AVAILABLE RECORDS:

___

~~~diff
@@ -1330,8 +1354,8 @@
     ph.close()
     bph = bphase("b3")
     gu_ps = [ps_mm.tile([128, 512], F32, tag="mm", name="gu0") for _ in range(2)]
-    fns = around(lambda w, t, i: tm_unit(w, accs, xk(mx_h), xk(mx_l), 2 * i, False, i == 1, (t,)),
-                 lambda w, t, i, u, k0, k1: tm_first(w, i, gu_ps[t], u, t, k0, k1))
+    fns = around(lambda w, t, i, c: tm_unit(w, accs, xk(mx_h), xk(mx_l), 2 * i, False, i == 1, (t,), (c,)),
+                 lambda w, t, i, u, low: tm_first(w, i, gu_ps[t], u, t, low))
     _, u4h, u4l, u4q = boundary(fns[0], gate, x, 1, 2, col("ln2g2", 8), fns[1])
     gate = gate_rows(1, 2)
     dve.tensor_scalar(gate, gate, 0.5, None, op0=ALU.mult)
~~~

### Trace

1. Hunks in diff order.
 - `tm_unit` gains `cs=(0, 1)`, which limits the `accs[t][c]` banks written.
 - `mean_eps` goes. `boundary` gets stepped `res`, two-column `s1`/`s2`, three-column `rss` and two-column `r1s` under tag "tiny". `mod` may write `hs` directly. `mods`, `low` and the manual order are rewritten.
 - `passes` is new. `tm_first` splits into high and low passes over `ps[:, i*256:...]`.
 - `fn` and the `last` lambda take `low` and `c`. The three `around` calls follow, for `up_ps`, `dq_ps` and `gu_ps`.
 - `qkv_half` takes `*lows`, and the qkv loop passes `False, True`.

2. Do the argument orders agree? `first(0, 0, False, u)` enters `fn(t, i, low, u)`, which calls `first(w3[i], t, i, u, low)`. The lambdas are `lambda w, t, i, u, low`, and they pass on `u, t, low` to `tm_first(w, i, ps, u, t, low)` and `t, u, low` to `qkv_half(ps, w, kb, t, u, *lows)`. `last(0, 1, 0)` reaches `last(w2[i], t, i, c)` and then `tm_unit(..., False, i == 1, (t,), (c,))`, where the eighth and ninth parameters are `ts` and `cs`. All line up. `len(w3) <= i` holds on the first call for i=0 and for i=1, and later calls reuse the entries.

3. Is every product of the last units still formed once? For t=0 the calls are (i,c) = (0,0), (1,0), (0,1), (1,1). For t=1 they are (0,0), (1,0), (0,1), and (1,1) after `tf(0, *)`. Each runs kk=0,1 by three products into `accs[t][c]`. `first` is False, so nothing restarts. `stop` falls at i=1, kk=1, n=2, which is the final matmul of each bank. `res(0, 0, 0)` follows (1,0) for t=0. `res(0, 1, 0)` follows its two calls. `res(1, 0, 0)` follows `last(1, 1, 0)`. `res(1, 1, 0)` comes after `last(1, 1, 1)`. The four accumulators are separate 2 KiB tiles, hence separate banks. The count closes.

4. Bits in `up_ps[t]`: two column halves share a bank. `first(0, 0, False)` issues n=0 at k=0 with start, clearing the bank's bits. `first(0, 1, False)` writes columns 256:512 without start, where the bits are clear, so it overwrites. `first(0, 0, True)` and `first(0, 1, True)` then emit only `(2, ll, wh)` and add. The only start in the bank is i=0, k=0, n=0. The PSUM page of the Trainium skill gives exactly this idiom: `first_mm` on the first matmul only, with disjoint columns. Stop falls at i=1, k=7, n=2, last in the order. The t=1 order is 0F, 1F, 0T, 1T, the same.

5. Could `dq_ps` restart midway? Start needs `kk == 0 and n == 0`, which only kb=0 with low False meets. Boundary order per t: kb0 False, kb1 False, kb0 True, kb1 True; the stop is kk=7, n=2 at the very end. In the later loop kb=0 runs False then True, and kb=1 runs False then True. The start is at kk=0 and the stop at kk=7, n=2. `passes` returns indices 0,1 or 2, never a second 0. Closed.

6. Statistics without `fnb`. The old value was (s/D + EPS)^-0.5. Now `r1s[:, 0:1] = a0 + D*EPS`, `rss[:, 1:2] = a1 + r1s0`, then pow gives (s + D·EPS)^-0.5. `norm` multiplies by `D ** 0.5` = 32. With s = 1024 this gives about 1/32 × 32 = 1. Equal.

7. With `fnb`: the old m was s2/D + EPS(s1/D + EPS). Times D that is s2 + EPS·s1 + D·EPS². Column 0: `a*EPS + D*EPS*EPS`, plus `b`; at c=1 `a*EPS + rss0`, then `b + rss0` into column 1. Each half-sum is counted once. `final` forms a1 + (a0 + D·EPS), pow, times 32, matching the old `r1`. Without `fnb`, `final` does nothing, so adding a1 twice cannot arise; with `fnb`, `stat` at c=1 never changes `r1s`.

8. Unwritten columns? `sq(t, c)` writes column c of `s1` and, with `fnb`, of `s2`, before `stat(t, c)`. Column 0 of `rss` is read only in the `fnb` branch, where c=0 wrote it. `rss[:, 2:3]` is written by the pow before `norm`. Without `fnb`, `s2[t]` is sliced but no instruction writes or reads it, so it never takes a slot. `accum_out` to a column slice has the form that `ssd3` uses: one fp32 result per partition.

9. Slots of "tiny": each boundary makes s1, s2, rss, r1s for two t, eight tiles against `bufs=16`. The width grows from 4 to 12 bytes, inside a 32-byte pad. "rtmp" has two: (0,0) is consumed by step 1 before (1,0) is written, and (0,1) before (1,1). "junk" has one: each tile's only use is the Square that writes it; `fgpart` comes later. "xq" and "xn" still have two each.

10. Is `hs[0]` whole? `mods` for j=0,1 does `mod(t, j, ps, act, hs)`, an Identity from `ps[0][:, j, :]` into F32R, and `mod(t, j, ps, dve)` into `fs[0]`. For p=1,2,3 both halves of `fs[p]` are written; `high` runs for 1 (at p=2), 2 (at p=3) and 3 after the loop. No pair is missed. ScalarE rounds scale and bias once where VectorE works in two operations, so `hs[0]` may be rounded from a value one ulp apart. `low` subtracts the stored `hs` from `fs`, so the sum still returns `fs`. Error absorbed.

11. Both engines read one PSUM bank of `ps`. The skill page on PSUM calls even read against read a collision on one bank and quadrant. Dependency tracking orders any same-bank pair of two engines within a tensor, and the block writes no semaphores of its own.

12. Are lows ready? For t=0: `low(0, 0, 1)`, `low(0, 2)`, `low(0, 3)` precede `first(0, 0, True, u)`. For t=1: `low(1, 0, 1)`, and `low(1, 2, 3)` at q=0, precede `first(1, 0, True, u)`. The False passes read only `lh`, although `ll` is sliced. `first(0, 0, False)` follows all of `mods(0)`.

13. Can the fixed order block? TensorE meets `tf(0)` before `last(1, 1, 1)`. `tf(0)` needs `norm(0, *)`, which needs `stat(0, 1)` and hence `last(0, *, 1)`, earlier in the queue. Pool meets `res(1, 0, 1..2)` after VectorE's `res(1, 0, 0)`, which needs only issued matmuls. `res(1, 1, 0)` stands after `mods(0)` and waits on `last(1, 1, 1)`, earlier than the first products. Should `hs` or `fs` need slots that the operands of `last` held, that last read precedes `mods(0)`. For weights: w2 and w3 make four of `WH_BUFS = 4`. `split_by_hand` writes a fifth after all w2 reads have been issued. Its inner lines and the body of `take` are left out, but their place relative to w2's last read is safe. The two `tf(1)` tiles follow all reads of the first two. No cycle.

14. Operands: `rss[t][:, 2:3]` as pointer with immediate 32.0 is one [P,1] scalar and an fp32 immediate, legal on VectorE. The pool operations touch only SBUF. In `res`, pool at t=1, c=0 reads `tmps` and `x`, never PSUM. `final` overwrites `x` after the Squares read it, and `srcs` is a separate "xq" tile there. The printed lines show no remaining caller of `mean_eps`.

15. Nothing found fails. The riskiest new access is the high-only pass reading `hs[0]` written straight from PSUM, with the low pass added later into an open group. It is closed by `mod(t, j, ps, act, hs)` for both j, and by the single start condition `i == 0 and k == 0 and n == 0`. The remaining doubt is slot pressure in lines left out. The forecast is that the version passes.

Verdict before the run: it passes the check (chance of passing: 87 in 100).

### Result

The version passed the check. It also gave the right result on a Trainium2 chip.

___

TASK ITEM: Across the entries, how many lines hold the word "meets"? Say only the number.

WRITTEN REPLY: 2